[Work to be completed]:
Spot each line in the records below where the word "takes" occurs, then copy it.

(Source data)

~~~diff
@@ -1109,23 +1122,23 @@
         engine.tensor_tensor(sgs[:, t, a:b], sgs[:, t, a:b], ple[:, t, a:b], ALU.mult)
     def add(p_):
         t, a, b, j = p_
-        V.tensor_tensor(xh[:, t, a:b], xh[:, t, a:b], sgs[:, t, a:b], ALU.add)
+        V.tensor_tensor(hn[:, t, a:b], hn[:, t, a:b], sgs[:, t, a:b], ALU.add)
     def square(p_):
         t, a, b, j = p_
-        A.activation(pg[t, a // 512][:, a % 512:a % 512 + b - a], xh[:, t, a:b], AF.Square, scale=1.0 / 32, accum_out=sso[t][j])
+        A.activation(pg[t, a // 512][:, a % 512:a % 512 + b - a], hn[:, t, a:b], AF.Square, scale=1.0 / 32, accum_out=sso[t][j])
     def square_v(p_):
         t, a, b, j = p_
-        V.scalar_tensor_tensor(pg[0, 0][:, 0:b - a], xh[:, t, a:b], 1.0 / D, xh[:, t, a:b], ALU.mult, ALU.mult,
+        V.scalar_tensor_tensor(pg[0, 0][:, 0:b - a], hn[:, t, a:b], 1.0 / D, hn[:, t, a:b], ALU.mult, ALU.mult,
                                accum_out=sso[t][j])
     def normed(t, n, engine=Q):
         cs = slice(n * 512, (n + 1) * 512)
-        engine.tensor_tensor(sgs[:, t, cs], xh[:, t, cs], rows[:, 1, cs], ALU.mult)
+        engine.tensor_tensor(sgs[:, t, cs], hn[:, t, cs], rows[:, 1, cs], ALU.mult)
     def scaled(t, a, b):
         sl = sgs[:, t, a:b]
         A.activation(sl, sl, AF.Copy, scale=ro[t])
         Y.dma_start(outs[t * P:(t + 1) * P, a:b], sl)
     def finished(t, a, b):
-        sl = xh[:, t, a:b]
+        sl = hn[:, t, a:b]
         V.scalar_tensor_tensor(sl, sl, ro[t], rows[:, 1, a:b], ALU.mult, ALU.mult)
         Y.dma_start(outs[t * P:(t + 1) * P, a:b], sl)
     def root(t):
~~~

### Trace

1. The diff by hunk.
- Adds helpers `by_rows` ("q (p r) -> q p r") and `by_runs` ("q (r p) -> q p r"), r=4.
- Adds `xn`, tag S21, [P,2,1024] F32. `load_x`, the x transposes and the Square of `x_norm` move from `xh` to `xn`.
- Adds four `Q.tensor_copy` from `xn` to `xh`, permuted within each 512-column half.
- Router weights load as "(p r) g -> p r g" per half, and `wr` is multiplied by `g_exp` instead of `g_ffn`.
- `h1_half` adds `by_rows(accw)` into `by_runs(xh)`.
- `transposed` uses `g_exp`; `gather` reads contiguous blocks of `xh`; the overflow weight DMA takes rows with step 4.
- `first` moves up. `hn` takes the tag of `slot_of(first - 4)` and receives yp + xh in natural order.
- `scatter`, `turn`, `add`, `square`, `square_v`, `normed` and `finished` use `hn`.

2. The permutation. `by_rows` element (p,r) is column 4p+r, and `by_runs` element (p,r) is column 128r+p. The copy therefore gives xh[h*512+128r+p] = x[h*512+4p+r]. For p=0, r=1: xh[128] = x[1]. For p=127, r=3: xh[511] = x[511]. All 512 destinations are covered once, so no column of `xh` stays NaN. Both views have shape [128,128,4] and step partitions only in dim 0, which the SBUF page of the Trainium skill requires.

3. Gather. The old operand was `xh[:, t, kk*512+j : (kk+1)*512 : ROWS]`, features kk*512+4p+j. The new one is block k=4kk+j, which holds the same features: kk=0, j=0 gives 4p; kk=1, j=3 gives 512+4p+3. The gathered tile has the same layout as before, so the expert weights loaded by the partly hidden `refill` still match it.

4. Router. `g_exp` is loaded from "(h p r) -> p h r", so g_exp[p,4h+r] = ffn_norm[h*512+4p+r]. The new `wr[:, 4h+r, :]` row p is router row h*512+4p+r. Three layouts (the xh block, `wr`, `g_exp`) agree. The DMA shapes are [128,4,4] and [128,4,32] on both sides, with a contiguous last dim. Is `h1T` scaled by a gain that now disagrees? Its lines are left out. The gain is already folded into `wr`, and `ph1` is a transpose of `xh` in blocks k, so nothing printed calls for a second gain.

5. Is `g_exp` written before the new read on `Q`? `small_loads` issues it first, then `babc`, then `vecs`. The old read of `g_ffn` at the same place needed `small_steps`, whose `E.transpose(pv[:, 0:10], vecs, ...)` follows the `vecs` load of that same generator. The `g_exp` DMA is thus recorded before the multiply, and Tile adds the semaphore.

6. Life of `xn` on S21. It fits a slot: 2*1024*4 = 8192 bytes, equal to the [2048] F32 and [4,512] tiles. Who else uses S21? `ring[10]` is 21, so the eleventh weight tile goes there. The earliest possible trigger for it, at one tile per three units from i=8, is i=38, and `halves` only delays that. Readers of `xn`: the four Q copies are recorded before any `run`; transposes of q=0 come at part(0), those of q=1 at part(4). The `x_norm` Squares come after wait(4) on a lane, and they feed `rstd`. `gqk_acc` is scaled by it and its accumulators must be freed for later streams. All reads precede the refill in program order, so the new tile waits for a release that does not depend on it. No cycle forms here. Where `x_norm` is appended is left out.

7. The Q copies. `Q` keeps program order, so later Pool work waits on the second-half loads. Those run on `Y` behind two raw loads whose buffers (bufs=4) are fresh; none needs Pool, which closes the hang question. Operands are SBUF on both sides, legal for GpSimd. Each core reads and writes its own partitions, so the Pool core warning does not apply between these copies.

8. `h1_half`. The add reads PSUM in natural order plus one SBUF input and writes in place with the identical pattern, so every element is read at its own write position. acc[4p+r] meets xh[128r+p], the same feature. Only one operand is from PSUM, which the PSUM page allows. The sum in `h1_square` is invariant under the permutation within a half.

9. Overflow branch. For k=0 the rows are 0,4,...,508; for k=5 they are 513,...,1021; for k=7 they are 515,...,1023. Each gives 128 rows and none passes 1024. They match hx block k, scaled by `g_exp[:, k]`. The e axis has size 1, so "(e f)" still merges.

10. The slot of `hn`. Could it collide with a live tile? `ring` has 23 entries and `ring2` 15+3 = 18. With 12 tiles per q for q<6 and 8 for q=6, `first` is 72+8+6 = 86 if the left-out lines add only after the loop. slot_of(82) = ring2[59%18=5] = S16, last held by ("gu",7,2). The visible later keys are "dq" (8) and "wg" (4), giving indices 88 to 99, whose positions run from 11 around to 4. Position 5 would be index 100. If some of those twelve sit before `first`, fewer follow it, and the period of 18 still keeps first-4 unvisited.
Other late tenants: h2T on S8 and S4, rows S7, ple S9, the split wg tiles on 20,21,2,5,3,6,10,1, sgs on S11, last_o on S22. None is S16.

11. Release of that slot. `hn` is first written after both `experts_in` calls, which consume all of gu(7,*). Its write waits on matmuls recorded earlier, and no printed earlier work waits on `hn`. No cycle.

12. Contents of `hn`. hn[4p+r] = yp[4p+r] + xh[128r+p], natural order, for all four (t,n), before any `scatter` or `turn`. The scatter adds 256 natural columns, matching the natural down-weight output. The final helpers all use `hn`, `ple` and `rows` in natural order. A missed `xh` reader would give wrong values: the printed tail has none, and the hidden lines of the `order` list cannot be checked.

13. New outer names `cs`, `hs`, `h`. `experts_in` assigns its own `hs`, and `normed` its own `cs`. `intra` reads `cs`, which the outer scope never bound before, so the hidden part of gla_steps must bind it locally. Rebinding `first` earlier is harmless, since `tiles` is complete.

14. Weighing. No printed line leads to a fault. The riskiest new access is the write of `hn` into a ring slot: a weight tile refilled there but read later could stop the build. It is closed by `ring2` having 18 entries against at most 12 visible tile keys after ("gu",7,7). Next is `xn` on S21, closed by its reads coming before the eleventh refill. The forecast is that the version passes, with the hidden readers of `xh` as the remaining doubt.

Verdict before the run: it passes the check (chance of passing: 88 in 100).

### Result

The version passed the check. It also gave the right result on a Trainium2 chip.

[Answer box]:
- `transposed` uses `g_exp`; `gather` reads contiguous blocks of `xh`; the overflow weight DMA takes rows with step 4.
- `first` moves up. `hn` takes the tag of `slot_of(first - 4)` and receives yp + xh in natural order.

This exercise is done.